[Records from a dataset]

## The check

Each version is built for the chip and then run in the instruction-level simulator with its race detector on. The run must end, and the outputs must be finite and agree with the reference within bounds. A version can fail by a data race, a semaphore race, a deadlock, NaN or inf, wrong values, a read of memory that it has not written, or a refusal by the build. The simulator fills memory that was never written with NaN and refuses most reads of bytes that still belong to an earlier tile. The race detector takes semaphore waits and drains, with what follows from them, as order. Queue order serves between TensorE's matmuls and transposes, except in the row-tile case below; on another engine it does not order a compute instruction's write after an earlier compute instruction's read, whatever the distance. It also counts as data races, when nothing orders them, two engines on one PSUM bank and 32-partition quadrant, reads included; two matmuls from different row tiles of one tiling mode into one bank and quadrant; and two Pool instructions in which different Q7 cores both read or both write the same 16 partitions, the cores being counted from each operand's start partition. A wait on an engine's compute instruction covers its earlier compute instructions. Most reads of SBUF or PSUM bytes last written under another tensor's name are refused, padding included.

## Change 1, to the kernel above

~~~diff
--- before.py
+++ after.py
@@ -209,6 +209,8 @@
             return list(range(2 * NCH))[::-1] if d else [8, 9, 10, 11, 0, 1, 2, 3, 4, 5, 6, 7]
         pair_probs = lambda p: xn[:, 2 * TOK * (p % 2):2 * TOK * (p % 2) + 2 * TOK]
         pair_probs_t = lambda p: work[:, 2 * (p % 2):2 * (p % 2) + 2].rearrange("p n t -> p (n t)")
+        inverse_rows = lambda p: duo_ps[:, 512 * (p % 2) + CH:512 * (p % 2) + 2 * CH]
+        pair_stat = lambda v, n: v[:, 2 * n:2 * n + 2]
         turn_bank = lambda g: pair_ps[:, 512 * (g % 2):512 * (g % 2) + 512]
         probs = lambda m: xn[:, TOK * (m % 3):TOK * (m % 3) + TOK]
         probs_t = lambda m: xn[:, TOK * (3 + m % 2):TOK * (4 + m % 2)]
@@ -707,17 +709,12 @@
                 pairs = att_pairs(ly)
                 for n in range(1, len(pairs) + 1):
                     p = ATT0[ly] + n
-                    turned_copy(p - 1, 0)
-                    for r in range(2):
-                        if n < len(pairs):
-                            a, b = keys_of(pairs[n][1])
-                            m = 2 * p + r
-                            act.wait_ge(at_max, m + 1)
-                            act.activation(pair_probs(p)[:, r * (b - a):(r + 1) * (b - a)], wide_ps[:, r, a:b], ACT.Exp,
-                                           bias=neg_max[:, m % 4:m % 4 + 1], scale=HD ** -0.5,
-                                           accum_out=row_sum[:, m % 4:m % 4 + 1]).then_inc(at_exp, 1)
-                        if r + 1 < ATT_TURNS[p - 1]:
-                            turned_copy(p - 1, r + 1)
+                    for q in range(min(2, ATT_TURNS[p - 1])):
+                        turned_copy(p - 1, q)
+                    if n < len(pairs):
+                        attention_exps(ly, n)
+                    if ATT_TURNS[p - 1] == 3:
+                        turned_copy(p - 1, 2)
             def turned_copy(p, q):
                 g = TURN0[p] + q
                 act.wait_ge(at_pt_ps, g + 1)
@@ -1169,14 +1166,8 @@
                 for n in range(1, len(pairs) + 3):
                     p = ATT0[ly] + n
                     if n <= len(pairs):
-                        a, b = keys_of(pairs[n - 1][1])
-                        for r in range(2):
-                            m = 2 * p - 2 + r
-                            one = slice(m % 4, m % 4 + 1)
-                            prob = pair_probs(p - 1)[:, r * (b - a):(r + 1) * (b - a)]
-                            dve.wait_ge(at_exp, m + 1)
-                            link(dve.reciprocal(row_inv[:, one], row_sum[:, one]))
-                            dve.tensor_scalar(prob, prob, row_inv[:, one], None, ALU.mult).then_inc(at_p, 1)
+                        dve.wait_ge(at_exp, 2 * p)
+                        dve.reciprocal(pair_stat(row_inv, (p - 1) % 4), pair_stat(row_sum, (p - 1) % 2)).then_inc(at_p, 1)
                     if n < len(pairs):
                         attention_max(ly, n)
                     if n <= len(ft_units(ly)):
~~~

Work order >>
Please retype all of the lines above exactly as they stand.

Output below >>
## The check

Each version is built for the chip and then run in the instruction-level simulator with its race detector on. The run must end, and the outputs must be finite and agree with the reference within bounds. A version can fail by a data race, a semaphore race, a deadlock, NaN or inf, wrong values, a read of memory that it has not written, or a refusal by the build. The simulator fills memory that was never written with NaN and refuses most reads of bytes that still belong to an earlier tile. The race detector takes semaphore waits and drains, with what follows from them, as order. Queue order serves between TensorE's matmuls and transposes, except in the row-tile case below; on another engine it does not order a compute instruction's write after an earlier compute instruction's read, whatever the distance. It also counts as data races, when nothing orders them, two engines on one PSUM bank and 32-partition quadrant, reads included; two matmuls from different row tiles of one tiling mode into one bank and quadrant; and two Pool instructions in which different Q7 cores both read or both write the same 16 partitions, the cores being counted from each operand's start partition. A wait on an engine's compute instruction covers its earlier compute instructions. Most reads of SBUF or PSUM bytes last written under another tensor's name are refused, padding included.

## Change 1, to the kernel above

~~~diff
--- before.py
+++ after.py
@@ -209,6 +209,8 @@
             return list(range(2 * NCH))[::-1] if d else [8, 9, 10, 11, 0, 1, 2, 3, 4, 5, 6, 7]
         pair_probs = lambda p: xn[:, 2 * TOK * (p % 2):2 * TOK * (p % 2) + 2 * TOK]
         pair_probs_t = lambda p: work[:, 2 * (p % 2):2 * (p % 2) + 2].rearrange("p n t -> p (n t)")
+        inverse_rows = lambda p: duo_ps[:, 512 * (p % 2) + CH:512 * (p % 2) + 2 * CH]
+        pair_stat = lambda v, n: v[:, 2 * n:2 * n + 2]
         turn_bank = lambda g: pair_ps[:, 512 * (g % 2):512 * (g % 2) + 512]
         probs = lambda m: xn[:, TOK * (m % 3):TOK * (m % 3) + TOK]
         probs_t = lambda m: xn[:, TOK * (3 + m % 2):TOK * (4 + m % 2)]
@@ -707,17 +709,12 @@
                 pairs = att_pairs(ly)
                 for n in range(1, len(pairs) + 1):
                     p = ATT0[ly] + n
-                    turned_copy(p - 1, 0)
-                    for r in range(2):
-                        if n < len(pairs):
-                            a, b = keys_of(pairs[n][1])
-                            m = 2 * p + r
-                            act.wait_ge(at_max, m + 1)
-                            act.activation(pair_probs(p)[:, r * (b - a):(r + 1) * (b - a)], wide_ps[:, r, a:b], ACT.Exp,
-                                           bias=neg_max[:, m % 4:m % 4 + 1], scale=HD ** -0.5,
-                                           accum_out=row_sum[:, m % 4:m % 4 + 1]).then_inc(at_exp, 1)
-                        if r + 1 < ATT_TURNS[p - 1]:
-                            turned_copy(p - 1, r + 1)
+                    for q in range(min(2, ATT_TURNS[p - 1])):
+                        turned_copy(p - 1, q)
+                    if n < len(pairs):
+                        attention_exps(ly, n)
+                    if ATT_TURNS[p - 1] == 3:
+                        turned_copy(p - 1, 2)
             def turned_copy(p, q):
                 g = TURN0[p] + q
                 act.wait_ge(at_pt_ps, g + 1)
@@ -1169,14 +1166,8 @@
                 for n in range(1, len(pairs) + 3):
                     p = ATT0[ly] + n
                     if n <= len(pairs):
-                        a, b = keys_of(pairs[n - 1][1])
-                        for r in range(2):
-                            m = 2 * p - 2 + r
-                            one = slice(m % 4, m % 4 + 1)
-                            prob = pair_probs(p - 1)[:, r * (b - a):(r + 1) * (b - a)]
-                            dve.wait_ge(at_exp, m + 1)
-                            link(dve.reciprocal(row_inv[:, one], row_sum[:, one]))
-                            dve.tensor_scalar(prob, prob, row_inv[:, one], None, ALU.mult).then_inc(at_p, 1)
+                        dve.wait_ge(at_exp, 2 * p)
+                        dve.reciprocal(pair_stat(row_inv, (p - 1) % 4), pair_stat(row_sum, (p - 1) % 2)).then_inc(at_p, 1)
                     if n < len(pairs):
                         attention_max(ly, n)
                     if n <= len(ft_units(ly)):
~~~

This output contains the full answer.